Source data:
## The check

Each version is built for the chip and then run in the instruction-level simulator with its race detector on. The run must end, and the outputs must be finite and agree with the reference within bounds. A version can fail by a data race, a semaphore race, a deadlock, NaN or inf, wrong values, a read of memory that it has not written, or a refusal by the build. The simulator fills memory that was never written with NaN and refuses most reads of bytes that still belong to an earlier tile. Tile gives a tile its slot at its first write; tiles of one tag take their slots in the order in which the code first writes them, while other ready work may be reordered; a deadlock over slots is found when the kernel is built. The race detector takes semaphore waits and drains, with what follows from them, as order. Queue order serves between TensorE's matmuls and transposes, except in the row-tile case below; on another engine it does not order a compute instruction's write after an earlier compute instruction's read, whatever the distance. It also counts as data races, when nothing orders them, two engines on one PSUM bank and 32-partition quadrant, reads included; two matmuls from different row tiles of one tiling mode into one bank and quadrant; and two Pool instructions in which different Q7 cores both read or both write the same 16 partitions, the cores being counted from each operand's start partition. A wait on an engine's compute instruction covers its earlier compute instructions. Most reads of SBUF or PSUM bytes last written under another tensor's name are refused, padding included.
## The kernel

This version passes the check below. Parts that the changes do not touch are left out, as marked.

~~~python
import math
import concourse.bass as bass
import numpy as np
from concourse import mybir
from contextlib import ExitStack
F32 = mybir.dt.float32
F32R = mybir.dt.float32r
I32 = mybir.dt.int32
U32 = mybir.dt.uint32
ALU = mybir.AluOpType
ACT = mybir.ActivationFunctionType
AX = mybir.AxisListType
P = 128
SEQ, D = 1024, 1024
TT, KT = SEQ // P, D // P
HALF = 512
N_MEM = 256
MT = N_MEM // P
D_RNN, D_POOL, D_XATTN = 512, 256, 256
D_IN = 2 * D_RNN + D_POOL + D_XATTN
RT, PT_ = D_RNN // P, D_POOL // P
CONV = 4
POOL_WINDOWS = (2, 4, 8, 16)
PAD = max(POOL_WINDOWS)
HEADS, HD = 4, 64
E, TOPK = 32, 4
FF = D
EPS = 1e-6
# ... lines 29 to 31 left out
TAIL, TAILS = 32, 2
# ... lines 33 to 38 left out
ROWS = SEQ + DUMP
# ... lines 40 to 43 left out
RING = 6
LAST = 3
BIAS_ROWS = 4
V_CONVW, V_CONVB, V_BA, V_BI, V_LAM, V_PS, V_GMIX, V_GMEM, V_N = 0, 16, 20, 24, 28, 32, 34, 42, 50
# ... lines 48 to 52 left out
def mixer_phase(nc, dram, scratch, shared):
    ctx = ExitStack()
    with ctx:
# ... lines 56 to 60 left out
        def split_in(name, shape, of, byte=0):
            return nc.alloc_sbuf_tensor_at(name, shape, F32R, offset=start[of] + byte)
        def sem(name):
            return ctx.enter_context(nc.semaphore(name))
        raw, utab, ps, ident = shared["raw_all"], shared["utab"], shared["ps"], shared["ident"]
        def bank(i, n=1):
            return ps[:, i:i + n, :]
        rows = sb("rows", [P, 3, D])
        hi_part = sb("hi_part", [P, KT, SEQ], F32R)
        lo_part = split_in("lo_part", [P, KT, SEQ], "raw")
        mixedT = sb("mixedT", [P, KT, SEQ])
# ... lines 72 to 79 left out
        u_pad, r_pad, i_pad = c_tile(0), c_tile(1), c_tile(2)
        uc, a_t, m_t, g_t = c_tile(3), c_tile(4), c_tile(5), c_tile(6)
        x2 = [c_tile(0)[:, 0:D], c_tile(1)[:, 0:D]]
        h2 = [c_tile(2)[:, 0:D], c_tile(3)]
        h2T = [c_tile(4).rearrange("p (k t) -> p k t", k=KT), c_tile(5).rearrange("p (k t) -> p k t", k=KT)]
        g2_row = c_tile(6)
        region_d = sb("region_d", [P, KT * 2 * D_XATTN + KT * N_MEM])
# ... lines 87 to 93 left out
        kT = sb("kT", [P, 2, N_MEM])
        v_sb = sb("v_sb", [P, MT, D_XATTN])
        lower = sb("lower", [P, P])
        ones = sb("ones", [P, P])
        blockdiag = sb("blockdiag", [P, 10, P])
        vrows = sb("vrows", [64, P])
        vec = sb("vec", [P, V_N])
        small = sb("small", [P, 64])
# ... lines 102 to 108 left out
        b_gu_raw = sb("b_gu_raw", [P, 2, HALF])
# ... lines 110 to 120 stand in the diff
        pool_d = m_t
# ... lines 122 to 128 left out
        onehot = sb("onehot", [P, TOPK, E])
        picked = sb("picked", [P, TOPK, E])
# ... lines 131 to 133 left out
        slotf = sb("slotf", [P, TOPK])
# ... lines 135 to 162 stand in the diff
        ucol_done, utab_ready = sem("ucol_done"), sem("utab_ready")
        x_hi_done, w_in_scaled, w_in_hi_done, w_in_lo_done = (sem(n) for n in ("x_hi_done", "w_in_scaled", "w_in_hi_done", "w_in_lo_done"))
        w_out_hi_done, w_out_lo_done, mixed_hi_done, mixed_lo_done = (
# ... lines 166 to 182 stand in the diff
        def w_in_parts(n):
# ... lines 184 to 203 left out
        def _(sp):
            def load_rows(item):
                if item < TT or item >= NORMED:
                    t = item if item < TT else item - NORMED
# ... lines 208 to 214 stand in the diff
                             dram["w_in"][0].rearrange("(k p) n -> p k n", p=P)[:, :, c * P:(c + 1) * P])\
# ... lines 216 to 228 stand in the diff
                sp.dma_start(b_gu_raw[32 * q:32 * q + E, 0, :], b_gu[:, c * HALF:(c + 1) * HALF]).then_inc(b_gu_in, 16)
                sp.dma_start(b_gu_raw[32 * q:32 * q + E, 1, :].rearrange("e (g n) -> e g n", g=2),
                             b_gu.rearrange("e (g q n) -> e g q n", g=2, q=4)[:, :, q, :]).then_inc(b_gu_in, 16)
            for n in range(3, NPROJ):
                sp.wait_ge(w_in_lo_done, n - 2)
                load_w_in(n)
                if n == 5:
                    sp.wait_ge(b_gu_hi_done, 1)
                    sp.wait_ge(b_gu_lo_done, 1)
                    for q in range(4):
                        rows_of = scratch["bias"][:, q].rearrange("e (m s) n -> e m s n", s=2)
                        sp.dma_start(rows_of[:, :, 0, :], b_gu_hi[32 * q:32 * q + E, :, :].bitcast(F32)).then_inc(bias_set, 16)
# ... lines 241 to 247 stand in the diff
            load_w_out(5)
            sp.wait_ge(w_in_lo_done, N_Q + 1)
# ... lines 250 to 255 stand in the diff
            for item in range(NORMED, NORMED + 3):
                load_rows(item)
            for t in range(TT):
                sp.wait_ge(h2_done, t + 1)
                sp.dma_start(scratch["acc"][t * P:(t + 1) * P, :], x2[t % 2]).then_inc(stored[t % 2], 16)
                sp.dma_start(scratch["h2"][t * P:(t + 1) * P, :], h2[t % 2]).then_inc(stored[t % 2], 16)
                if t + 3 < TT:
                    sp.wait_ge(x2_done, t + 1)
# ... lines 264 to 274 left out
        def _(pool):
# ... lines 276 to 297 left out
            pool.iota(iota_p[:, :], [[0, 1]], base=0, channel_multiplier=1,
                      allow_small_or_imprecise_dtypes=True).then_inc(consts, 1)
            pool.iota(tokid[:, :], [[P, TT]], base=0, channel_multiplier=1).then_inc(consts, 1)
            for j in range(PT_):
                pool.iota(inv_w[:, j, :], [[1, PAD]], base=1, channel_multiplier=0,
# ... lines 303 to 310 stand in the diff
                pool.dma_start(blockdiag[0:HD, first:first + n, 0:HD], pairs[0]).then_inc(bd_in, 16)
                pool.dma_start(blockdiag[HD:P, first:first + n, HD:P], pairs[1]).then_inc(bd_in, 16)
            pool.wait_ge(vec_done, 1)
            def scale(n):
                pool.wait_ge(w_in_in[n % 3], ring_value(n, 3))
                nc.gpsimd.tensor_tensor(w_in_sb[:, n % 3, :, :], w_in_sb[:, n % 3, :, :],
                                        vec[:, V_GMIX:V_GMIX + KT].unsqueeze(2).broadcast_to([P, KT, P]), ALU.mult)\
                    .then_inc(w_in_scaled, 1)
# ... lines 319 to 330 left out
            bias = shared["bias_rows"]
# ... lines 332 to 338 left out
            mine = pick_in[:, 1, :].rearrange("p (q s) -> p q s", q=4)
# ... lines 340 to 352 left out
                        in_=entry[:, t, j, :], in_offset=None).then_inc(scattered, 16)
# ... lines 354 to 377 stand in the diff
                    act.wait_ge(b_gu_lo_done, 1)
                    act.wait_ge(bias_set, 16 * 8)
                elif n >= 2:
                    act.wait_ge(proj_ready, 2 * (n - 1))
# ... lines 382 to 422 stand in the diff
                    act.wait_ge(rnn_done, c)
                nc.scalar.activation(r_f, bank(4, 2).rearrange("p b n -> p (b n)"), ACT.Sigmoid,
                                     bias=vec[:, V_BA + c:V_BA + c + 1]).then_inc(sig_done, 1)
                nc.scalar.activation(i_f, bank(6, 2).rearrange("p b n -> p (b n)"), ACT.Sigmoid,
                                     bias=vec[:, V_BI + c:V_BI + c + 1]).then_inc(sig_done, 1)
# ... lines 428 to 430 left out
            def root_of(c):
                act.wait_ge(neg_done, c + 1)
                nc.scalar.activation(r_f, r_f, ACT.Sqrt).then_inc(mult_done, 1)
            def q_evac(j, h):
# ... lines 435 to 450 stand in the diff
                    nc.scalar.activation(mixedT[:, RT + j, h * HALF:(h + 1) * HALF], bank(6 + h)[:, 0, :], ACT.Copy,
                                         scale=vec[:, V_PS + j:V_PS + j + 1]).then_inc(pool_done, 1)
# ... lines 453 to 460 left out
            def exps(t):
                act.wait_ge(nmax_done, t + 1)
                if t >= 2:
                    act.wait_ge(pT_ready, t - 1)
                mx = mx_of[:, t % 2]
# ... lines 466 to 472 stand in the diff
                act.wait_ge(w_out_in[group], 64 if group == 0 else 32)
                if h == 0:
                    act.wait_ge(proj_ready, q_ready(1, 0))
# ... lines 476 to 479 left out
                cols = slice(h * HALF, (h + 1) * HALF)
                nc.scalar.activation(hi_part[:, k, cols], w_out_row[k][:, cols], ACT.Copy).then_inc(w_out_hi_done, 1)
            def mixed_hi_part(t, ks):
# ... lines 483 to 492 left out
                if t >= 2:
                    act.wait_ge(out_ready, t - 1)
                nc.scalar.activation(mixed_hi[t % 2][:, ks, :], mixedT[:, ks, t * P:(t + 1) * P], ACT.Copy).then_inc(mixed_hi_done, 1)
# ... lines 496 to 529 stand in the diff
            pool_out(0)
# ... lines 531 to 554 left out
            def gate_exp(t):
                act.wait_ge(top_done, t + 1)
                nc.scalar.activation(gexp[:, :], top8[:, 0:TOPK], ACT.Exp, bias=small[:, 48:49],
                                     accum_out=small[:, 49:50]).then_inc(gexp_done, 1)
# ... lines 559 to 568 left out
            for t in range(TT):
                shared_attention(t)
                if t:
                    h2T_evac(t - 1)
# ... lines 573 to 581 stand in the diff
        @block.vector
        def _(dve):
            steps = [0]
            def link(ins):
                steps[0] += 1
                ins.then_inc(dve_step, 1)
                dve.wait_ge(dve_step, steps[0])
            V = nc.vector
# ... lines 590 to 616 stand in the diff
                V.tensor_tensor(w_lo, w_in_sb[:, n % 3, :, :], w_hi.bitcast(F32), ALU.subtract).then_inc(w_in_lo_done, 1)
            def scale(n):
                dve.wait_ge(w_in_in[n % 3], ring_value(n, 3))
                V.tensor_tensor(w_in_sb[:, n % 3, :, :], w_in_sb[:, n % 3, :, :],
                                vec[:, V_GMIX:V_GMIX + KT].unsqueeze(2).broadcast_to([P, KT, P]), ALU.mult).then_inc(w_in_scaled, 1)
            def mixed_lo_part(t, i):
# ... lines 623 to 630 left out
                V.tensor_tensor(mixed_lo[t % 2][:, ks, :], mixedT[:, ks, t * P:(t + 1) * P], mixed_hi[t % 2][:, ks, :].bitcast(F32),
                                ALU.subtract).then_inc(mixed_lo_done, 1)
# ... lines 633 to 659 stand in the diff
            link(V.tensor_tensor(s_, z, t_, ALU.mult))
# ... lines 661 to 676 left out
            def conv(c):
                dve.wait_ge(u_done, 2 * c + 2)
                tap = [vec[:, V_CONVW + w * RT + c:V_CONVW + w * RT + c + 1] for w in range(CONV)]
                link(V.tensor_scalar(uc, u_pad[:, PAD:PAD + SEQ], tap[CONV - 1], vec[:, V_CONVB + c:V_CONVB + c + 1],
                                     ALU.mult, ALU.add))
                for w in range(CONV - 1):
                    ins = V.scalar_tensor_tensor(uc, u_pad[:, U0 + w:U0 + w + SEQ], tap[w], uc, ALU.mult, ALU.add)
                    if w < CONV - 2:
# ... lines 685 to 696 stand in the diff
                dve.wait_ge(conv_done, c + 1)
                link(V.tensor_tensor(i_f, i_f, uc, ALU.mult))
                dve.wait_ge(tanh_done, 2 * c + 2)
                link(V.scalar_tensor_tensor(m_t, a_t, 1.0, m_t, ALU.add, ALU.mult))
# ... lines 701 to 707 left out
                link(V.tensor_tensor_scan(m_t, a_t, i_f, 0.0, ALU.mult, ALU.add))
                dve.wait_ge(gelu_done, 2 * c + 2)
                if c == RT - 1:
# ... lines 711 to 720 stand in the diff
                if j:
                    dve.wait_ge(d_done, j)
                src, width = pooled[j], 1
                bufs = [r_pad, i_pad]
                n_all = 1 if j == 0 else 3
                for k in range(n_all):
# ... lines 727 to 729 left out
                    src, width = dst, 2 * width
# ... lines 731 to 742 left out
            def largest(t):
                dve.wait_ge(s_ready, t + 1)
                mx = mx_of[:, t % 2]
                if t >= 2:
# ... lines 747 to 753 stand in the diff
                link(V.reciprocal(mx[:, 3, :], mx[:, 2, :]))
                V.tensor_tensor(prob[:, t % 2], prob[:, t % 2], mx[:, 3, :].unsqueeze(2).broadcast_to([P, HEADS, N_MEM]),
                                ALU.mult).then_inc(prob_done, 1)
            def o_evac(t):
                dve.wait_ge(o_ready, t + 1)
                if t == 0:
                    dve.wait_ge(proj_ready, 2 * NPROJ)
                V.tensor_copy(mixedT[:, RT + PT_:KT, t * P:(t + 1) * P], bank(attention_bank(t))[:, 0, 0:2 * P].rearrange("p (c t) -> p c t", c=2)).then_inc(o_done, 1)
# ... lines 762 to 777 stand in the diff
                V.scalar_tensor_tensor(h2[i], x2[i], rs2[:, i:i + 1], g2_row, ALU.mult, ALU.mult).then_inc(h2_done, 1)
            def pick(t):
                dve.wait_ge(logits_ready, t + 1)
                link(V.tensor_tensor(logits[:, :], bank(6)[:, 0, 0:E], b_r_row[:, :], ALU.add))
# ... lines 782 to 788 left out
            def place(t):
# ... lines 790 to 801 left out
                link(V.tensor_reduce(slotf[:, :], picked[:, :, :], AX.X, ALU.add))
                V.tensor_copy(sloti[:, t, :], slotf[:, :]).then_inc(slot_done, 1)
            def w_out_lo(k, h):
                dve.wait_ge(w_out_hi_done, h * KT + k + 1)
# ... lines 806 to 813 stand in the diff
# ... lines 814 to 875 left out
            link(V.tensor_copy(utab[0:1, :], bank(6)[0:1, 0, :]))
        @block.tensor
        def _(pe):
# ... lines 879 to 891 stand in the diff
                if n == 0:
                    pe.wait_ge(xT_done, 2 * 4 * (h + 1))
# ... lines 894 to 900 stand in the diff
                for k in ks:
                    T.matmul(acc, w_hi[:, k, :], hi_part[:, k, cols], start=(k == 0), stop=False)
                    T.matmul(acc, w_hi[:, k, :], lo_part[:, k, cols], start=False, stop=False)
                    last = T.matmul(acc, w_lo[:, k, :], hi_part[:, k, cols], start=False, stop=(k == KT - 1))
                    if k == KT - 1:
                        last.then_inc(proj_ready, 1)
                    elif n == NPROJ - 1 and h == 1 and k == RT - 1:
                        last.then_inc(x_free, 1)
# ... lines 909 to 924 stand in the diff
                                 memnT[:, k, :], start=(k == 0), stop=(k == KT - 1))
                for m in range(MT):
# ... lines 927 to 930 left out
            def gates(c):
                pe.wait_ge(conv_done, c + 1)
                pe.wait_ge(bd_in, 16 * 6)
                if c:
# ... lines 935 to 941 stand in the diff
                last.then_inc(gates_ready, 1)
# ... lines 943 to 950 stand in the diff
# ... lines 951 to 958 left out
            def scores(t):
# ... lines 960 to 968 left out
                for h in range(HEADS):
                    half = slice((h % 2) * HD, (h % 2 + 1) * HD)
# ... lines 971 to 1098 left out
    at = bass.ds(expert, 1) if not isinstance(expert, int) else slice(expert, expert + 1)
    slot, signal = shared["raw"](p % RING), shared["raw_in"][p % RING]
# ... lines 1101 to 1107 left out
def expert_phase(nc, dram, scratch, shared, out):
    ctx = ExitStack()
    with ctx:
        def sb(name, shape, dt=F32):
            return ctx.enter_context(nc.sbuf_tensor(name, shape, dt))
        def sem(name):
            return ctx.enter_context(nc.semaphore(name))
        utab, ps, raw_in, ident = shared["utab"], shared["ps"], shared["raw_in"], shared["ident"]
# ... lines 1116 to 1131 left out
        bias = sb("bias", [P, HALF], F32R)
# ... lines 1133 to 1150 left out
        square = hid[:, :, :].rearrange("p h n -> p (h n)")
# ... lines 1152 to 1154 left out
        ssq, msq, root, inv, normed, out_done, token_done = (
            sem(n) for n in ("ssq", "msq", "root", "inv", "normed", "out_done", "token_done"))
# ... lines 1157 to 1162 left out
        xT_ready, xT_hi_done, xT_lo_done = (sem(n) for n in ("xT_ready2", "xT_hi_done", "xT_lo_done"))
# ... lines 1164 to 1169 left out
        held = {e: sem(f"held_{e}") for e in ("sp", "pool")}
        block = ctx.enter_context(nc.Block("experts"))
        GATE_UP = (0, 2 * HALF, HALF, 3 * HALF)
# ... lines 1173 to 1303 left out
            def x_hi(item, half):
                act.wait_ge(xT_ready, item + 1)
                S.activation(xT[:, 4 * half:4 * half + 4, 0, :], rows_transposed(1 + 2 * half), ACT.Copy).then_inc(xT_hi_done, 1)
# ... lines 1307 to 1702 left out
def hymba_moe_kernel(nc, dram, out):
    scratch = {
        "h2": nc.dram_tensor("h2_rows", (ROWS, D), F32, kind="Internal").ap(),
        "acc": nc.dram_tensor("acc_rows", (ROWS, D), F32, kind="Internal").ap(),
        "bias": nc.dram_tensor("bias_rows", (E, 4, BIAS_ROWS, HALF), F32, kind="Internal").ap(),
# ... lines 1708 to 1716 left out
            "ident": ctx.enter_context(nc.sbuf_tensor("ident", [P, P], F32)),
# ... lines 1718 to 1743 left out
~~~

### EXERCISE GOAL:
Check each line of the records above for "False", and copy those that have it.

### EXPECTED ANSWER:
                    T.matmul(acc, w_hi[:, k, :], hi_part[:, k, cols], start=(k == 0), stop=False)
                    T.matmul(acc, w_hi[:, k, :], lo_part[:, k, cols], start=False, stop=False)
                    last = T.matmul(acc, w_lo[:, k, :], hi_part[:, k, cols], start=False, stop=(k == KT - 1))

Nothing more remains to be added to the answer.